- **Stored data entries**
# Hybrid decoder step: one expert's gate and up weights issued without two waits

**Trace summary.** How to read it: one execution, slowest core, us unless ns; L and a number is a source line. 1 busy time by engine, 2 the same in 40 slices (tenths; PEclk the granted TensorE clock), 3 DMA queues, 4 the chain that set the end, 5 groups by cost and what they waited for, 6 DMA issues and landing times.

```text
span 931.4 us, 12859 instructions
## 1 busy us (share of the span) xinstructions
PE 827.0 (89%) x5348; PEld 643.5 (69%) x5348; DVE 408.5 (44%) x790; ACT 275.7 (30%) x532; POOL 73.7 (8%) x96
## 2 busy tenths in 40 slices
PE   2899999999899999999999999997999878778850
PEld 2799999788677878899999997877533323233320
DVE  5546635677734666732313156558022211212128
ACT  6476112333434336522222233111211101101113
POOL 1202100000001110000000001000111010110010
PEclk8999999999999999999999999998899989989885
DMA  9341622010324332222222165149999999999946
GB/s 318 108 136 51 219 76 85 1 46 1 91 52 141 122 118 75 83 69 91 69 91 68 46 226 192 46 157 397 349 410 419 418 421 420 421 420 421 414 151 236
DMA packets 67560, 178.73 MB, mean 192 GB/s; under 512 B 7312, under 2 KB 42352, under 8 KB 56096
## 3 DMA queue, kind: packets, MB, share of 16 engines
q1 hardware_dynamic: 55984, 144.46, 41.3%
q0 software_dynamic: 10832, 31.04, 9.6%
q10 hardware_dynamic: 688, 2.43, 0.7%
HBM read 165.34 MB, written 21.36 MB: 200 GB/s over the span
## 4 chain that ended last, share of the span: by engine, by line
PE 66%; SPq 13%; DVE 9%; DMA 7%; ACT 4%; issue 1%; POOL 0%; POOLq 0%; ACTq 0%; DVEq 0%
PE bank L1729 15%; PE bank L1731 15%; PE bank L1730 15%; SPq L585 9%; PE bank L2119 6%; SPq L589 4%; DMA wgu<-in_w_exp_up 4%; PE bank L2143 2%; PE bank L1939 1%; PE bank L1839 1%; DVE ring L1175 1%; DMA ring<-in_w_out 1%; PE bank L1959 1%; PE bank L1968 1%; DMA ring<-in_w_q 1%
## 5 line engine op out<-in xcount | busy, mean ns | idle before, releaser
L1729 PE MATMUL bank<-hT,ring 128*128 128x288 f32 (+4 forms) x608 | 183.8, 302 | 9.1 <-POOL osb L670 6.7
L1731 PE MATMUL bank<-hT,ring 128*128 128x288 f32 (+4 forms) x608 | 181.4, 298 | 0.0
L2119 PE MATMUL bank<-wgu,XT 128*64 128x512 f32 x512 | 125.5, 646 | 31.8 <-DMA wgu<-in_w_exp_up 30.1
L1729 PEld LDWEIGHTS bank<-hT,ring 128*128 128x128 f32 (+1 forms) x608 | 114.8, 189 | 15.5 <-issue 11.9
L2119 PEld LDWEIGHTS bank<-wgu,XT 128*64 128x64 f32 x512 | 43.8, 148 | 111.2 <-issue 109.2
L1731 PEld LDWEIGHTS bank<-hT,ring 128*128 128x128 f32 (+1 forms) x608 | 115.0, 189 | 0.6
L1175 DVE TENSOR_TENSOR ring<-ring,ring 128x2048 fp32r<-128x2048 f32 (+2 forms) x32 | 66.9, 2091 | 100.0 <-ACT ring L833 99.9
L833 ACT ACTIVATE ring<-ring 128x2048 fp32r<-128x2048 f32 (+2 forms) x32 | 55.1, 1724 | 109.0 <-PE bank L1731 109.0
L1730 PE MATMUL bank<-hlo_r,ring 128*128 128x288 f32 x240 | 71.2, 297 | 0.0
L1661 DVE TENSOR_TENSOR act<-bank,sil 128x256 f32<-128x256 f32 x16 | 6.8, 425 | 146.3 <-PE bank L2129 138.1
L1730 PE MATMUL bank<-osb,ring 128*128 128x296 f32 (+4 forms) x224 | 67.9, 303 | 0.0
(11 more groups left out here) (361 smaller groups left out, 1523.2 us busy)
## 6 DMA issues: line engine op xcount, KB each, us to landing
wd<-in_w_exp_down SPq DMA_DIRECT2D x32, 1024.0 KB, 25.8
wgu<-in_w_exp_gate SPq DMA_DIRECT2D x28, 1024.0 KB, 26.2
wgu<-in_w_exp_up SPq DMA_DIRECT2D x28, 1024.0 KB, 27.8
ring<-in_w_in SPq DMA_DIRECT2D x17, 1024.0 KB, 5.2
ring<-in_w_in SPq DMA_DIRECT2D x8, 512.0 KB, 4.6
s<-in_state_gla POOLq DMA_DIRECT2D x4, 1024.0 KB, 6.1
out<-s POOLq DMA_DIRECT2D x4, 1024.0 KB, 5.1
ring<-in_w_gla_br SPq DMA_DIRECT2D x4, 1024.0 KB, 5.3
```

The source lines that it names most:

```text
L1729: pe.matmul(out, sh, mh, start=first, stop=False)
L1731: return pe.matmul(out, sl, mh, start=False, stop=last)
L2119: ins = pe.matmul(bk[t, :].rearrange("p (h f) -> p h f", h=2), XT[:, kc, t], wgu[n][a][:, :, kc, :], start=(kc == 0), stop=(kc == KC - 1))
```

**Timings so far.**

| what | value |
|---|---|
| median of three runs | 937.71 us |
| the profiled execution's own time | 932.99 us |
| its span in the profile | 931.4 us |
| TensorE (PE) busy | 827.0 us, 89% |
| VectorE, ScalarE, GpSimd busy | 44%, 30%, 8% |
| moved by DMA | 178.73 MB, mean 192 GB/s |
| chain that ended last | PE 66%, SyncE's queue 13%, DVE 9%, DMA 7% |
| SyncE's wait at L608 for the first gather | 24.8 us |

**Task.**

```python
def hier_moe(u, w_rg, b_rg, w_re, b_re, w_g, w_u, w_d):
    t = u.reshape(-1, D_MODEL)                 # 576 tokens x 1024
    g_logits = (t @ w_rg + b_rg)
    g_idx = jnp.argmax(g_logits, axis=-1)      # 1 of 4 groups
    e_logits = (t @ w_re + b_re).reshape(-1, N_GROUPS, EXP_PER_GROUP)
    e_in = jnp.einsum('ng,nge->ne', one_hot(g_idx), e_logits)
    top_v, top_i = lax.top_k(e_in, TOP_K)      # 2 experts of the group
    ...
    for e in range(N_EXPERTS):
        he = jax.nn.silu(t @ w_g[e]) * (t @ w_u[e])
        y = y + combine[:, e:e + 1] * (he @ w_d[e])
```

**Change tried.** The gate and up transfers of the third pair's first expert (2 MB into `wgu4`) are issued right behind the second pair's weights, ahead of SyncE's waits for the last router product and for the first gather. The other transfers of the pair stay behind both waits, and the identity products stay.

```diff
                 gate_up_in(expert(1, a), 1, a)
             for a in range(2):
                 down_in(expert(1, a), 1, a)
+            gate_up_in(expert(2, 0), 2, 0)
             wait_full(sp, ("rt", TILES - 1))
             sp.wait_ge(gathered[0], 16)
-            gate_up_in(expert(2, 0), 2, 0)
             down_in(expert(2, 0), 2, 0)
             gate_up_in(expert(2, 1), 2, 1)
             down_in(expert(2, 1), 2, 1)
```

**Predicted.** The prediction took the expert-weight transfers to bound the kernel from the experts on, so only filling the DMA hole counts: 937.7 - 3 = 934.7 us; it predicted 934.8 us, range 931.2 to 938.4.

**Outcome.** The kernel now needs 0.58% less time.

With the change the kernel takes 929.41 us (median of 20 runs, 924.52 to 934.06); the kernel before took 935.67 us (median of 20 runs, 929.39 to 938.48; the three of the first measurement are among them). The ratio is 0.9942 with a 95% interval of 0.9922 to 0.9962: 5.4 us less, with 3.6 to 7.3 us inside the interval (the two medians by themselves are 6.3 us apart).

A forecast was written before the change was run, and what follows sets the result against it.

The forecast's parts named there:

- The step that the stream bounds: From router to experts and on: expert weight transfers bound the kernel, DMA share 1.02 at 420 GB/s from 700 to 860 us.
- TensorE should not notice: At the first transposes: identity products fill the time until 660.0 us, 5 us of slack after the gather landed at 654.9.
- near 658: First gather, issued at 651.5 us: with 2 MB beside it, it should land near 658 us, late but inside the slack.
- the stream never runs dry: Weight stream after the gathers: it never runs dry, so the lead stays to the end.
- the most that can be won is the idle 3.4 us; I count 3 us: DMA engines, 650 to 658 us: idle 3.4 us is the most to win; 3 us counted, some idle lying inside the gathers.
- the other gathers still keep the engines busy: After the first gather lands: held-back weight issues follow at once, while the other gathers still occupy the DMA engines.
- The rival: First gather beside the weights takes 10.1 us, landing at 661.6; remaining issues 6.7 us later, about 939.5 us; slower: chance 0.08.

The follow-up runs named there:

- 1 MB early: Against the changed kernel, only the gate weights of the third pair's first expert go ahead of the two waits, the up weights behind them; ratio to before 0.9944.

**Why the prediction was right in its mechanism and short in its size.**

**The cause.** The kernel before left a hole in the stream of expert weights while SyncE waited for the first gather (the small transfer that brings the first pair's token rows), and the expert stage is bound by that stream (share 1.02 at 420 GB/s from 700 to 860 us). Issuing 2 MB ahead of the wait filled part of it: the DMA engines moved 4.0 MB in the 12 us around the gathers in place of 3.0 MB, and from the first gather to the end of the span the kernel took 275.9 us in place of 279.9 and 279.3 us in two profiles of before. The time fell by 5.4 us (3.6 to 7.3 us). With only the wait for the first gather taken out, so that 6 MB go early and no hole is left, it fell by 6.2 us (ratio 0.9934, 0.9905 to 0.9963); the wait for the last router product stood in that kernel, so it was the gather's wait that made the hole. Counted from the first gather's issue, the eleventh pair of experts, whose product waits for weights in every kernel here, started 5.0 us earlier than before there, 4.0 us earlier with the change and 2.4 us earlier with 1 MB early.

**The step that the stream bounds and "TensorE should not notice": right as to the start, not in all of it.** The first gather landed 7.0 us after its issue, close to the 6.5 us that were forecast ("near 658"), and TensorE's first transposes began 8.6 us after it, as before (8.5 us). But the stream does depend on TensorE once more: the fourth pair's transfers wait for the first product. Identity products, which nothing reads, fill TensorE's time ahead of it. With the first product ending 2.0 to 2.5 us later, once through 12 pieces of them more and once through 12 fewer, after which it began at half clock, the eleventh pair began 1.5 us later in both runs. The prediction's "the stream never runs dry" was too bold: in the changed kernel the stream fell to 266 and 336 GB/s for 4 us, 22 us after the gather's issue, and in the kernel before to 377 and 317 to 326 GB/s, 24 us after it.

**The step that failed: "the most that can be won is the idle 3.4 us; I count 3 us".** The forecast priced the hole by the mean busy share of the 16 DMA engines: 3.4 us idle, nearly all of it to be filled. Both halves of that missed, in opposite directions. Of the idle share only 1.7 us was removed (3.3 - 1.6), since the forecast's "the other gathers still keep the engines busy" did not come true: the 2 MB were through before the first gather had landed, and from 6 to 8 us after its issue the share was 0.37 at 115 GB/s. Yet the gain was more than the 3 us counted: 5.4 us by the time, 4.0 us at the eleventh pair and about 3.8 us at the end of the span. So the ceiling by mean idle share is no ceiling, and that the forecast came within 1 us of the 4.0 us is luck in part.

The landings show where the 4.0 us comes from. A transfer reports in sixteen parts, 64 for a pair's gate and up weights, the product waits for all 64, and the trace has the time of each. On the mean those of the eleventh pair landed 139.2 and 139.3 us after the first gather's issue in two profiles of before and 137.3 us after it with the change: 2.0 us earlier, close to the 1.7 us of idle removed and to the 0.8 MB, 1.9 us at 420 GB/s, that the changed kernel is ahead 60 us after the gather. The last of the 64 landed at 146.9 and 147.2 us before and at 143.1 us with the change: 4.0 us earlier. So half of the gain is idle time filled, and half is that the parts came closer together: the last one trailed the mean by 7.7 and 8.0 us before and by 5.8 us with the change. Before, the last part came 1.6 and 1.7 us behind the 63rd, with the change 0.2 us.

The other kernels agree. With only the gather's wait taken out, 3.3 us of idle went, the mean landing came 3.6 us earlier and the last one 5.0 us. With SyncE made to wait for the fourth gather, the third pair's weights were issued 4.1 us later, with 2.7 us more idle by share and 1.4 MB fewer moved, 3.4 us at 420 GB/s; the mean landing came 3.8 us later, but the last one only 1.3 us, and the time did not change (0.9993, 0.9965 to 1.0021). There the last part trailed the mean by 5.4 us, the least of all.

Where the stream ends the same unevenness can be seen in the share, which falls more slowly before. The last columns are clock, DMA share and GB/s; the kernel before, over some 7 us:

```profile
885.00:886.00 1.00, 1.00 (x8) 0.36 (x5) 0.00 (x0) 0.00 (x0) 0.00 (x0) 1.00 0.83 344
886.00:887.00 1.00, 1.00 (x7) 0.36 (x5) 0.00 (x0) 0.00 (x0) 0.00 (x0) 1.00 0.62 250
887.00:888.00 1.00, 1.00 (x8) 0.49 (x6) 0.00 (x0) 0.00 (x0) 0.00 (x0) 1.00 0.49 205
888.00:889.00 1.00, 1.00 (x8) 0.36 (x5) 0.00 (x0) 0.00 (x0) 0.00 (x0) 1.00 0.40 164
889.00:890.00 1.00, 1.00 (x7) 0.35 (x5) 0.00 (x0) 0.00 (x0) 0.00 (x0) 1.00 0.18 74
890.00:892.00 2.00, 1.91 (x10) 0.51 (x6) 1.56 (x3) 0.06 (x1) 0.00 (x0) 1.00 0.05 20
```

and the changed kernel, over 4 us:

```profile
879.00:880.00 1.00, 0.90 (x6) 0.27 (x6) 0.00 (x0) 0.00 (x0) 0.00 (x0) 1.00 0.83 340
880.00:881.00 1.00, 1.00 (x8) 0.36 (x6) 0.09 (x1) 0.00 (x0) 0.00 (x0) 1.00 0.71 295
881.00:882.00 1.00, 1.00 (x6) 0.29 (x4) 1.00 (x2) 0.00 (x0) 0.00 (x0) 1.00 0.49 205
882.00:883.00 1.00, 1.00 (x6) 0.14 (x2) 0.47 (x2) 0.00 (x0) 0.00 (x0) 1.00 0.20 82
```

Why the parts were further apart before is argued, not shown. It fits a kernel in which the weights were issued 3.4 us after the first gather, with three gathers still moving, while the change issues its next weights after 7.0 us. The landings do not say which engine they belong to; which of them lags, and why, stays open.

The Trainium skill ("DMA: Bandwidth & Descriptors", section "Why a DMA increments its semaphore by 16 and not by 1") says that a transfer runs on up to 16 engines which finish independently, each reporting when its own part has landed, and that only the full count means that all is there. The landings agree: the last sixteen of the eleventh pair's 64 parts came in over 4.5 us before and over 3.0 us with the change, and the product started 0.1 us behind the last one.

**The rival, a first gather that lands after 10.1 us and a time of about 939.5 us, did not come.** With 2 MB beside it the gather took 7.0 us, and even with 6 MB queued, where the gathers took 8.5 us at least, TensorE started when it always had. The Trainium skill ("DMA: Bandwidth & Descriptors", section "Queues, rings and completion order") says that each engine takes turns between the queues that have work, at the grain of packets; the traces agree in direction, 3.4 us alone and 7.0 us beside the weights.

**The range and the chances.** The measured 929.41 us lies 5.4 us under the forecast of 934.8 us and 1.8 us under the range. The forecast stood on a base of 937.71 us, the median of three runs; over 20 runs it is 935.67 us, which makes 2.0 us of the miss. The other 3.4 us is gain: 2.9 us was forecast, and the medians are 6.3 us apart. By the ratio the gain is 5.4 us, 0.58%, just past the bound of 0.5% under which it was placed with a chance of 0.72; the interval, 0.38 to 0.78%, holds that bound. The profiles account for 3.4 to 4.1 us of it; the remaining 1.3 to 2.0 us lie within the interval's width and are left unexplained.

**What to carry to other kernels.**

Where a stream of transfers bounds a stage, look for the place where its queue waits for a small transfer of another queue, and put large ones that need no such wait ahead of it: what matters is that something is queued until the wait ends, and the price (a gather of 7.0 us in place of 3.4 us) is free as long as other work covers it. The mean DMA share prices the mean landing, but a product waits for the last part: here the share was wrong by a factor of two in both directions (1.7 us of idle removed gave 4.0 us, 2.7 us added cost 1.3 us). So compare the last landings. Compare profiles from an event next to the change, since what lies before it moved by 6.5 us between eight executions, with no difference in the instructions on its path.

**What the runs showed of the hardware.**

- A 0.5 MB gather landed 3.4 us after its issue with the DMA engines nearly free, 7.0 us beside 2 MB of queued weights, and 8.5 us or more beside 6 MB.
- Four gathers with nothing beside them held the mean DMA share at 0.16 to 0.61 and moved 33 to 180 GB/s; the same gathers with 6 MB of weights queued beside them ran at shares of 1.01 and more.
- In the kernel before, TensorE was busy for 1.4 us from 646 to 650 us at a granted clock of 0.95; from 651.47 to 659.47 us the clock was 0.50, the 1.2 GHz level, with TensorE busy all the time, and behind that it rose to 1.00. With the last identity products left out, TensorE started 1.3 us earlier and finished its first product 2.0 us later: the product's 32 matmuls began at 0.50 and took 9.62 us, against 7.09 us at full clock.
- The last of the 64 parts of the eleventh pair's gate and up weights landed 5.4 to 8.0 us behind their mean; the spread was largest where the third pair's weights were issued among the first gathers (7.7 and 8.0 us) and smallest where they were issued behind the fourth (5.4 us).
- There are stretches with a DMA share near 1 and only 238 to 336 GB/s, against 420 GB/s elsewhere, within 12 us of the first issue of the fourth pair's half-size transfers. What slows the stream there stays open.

- **Exercise goal**
Looking at the records above, work out how many lines include the word "named", then give that number by itself.

- **Exercise solution**
2